Brief:
Word for word, restate each of the records below.

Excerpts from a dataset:
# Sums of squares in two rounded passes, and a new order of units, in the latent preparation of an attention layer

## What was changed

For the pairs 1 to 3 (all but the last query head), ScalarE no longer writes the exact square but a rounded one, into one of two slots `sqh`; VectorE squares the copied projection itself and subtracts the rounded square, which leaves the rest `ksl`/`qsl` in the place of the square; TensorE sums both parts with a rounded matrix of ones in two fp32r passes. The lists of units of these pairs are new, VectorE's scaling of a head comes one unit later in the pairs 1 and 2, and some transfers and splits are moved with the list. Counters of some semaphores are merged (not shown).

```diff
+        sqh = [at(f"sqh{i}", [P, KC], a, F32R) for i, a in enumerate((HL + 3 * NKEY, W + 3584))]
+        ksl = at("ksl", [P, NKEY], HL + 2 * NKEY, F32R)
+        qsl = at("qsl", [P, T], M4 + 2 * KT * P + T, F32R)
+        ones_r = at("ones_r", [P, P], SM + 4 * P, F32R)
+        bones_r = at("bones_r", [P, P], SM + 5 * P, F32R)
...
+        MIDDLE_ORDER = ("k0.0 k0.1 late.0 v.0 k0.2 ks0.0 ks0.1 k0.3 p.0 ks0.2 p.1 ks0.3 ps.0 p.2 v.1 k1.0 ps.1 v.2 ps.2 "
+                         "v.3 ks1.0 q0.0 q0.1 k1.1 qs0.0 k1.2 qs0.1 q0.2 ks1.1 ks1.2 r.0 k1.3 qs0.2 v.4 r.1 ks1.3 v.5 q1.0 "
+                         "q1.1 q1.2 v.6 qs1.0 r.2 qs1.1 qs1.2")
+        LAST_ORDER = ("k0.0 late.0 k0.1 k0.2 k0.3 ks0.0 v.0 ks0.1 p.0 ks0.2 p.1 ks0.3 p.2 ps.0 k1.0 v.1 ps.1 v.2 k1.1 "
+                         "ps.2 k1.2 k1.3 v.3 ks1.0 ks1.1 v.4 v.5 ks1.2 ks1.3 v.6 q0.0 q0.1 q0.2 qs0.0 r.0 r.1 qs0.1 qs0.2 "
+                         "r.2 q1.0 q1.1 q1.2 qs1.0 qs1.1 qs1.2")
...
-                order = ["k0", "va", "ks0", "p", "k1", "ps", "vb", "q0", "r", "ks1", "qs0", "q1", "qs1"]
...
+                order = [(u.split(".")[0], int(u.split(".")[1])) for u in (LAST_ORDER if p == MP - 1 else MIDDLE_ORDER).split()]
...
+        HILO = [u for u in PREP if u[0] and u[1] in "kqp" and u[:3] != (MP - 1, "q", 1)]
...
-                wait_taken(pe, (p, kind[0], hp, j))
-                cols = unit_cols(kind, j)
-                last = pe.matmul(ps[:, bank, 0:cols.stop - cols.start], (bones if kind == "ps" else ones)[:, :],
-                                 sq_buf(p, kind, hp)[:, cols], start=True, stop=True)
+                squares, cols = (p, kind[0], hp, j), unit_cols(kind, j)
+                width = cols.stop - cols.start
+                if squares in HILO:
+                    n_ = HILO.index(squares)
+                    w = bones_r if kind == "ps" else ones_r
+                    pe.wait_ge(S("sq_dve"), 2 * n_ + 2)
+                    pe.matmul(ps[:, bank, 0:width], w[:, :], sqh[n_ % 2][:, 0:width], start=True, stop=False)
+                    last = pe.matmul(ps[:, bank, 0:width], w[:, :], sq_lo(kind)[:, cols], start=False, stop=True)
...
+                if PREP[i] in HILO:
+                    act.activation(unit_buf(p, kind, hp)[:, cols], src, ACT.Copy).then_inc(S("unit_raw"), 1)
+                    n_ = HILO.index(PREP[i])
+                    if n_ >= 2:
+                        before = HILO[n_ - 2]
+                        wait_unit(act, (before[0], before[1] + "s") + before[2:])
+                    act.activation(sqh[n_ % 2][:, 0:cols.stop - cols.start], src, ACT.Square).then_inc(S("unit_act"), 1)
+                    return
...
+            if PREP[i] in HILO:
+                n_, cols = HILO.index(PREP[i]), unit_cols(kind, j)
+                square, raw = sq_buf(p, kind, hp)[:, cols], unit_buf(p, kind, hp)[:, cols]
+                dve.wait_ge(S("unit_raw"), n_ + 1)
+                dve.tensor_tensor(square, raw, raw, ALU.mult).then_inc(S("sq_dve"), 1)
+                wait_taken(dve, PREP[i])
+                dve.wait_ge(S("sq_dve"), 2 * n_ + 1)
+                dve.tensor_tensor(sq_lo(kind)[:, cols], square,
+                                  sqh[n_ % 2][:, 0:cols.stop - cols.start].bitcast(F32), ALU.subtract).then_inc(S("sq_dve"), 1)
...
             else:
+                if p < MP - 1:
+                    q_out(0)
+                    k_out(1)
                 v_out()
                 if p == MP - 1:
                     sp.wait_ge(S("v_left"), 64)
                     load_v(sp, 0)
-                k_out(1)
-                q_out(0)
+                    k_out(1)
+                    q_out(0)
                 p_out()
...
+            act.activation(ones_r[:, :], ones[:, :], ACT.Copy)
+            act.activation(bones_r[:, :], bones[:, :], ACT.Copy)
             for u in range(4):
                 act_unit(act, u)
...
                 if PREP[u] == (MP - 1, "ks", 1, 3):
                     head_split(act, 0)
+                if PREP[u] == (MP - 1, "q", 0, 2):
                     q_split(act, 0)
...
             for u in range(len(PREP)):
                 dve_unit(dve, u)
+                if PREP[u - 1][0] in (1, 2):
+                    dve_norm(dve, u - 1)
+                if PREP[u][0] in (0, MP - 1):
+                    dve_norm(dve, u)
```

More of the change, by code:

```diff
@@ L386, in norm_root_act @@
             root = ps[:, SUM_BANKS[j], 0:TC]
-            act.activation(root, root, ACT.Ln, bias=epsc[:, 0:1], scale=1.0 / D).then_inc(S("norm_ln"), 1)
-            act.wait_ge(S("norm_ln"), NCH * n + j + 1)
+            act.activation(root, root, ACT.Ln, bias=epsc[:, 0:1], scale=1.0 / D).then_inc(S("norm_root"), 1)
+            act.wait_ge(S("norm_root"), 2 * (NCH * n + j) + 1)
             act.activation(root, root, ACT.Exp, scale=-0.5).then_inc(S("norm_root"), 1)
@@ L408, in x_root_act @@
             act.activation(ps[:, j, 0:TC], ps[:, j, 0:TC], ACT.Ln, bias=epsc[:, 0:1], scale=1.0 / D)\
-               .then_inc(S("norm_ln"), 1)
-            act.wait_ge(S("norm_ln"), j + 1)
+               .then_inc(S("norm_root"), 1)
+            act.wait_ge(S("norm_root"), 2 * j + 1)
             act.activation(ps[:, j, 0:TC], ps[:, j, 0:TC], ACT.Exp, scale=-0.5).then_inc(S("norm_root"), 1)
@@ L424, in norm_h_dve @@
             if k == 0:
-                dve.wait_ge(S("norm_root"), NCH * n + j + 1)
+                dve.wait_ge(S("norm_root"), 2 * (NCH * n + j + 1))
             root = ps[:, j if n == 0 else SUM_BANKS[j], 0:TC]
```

Solution to this task:
# Sums of squares in two rounded passes, and a new order of units, in the latent preparation of an attention layer

## What was changed

For the pairs 1 to 3 (all but the last query head), ScalarE no longer writes the exact square but a rounded one, into one of two slots `sqh`; VectorE squares the copied projection itself and subtracts the rounded square, which leaves the rest `ksl`/`qsl` in the place of the square; TensorE sums both parts with a rounded matrix of ones in two fp32r passes. The lists of units of these pairs are new, VectorE's scaling of a head comes one unit later in the pairs 1 and 2, and some transfers and splits are moved with the list. Counters of some semaphores are merged (not shown).

```diff
+        sqh = [at(f"sqh{i}", [P, KC], a, F32R) for i, a in enumerate((HL + 3 * NKEY, W + 3584))]
+        ksl = at("ksl", [P, NKEY], HL + 2 * NKEY, F32R)
+        qsl = at("qsl", [P, T], M4 + 2 * KT * P + T, F32R)
+        ones_r = at("ones_r", [P, P], SM + 4 * P, F32R)
+        bones_r = at("bones_r", [P, P], SM + 5 * P, F32R)
...
+        MIDDLE_ORDER = ("k0.0 k0.1 late.0 v.0 k0.2 ks0.0 ks0.1 k0.3 p.0 ks0.2 p.1 ks0.3 ps.0 p.2 v.1 k1.0 ps.1 v.2 ps.2 "
+                         "v.3 ks1.0 q0.0 q0.1 k1.1 qs0.0 k1.2 qs0.1 q0.2 ks1.1 ks1.2 r.0 k1.3 qs0.2 v.4 r.1 ks1.3 v.5 q1.0 "
+                         "q1.1 q1.2 v.6 qs1.0 r.2 qs1.1 qs1.2")
+        LAST_ORDER = ("k0.0 late.0 k0.1 k0.2 k0.3 ks0.0 v.0 ks0.1 p.0 ks0.2 p.1 ks0.3 p.2 ps.0 k1.0 v.1 ps.1 v.2 k1.1 "
+                         "ps.2 k1.2 k1.3 v.3 ks1.0 ks1.1 v.4 v.5 ks1.2 ks1.3 v.6 q0.0 q0.1 q0.2 qs0.0 r.0 r.1 qs0.1 qs0.2 "
+                         "r.2 q1.0 q1.1 q1.2 qs1.0 qs1.1 qs1.2")
...
-                order = ["k0", "va", "ks0", "p", "k1", "ps", "vb", "q0", "r", "ks1", "qs0", "q1", "qs1"]
...
+                order = [(u.split(".")[0], int(u.split(".")[1])) for u in (LAST_ORDER if p == MP - 1 else MIDDLE_ORDER).split()]
...
+        HILO = [u for u in PREP if u[0] and u[1] in "kqp" and u[:3] != (MP - 1, "q", 1)]
...
-                wait_taken(pe, (p, kind[0], hp, j))
-                cols = unit_cols(kind, j)
-                last = pe.matmul(ps[:, bank, 0:cols.stop - cols.start], (bones if kind == "ps" else ones)[:, :],
-                                 sq_buf(p, kind, hp)[:, cols], start=True, stop=True)
+                squares, cols = (p, kind[0], hp, j), unit_cols(kind, j)
+                width = cols.stop - cols.start
+                if squares in HILO:
+                    n_ = HILO.index(squares)
+                    w = bones_r if kind == "ps" else ones_r
+                    pe.wait_ge(S("sq_dve"), 2 * n_ + 2)
+                    pe.matmul(ps[:, bank, 0:width], w[:, :], sqh[n_ % 2][:, 0:width], start=True, stop=False)
+                    last = pe.matmul(ps[:, bank, 0:width], w[:, :], sq_lo(kind)[:, cols], start=False, stop=True)
...
+                if PREP[i] in HILO:
+                    act.activation(unit_buf(p, kind, hp)[:, cols], src, ACT.Copy).then_inc(S("unit_raw"), 1)
+                    n_ = HILO.index(PREP[i])
+                    if n_ >= 2:
+                        before = HILO[n_ - 2]
+                        wait_unit(act, (before[0], before[1] + "s") + before[2:])
+                    act.activation(sqh[n_ % 2][:, 0:cols.stop - cols.start], src, ACT.Square).then_inc(S("unit_act"), 1)
+                    return
...
+            if PREP[i] in HILO:
+                n_, cols = HILO.index(PREP[i]), unit_cols(kind, j)
+                square, raw = sq_buf(p, kind, hp)[:, cols], unit_buf(p, kind, hp)[:, cols]
+                dve.wait_ge(S("unit_raw"), n_ + 1)
+                dve.tensor_tensor(square, raw, raw, ALU.mult).then_inc(S("sq_dve"), 1)
+                wait_taken(dve, PREP[i])
+                dve.wait_ge(S("sq_dve"), 2 * n_ + 1)
+                dve.tensor_tensor(sq_lo(kind)[:, cols], square,
+                                  sqh[n_ % 2][:, 0:cols.stop - cols.start].bitcast(F32), ALU.subtract).then_inc(S("sq_dve"), 1)
...
             else:
+                if p < MP - 1:
+                    q_out(0)
+                    k_out(1)
                 v_out()
                 if p == MP - 1:
                     sp.wait_ge(S("v_left"), 64)
                     load_v(sp, 0)
-                k_out(1)
-                q_out(0)
+                    k_out(1)
+                    q_out(0)
                 p_out()
...
+            act.activation(ones_r[:, :], ones[:, :], ACT.Copy)
+            act.activation(bones_r[:, :], bones[:, :], ACT.Copy)
             for u in range(4):
                 act_unit(act, u)
...
                 if PREP[u] == (MP - 1, "ks", 1, 3):
                     head_split(act, 0)
+                if PREP[u] == (MP - 1, "q", 0, 2):
                     q_split(act, 0)
...
             for u in range(len(PREP)):
                 dve_unit(dve, u)
+                if PREP[u - 1][0] in (1, 2):
+                    dve_norm(dve, u - 1)
+                if PREP[u][0] in (0, MP - 1):
+                    dve_norm(dve, u)
```

More of the change, by code:

```diff
@@ L386, in norm_root_act @@
             root = ps[:, SUM_BANKS[j], 0:TC]
-            act.activation(root, root, ACT.Ln, bias=epsc[:, 0:1], scale=1.0 / D).then_inc(S("norm_ln"), 1)
-            act.wait_ge(S("norm_ln"), NCH * n + j + 1)
+            act.activation(root, root, ACT.Ln, bias=epsc[:, 0:1], scale=1.0 / D).then_inc(S("norm_root"), 1)
+            act.wait_ge(S("norm_root"), 2 * (NCH * n + j) + 1)
             act.activation(root, root, ACT.Exp, scale=-0.5).then_inc(S("norm_root"), 1)
@@ L408, in x_root_act @@
             act.activation(ps[:, j, 0:TC], ps[:, j, 0:TC], ACT.Ln, bias=epsc[:, 0:1], scale=1.0 / D)\
-               .then_inc(S("norm_ln"), 1)
-            act.wait_ge(S("norm_ln"), j + 1)
+               .then_inc(S("norm_root"), 1)
+            act.wait_ge(S("norm_root"), 2 * j + 1)
             act.activation(ps[:, j, 0:TC], ps[:, j, 0:TC], ACT.Exp, scale=-0.5).then_inc(S("norm_root"), 1)
@@ L424, in norm_h_dve @@
             if k == 0:
-                dve.wait_ge(S("norm_root"), NCH * n + j + 1)
+                dve.wait_ge(S("norm_root"), 2 * (NCH * n + j + 1))
             root = ps[:, j if n == 0 else SUM_BANKS[j], 0:TC]
```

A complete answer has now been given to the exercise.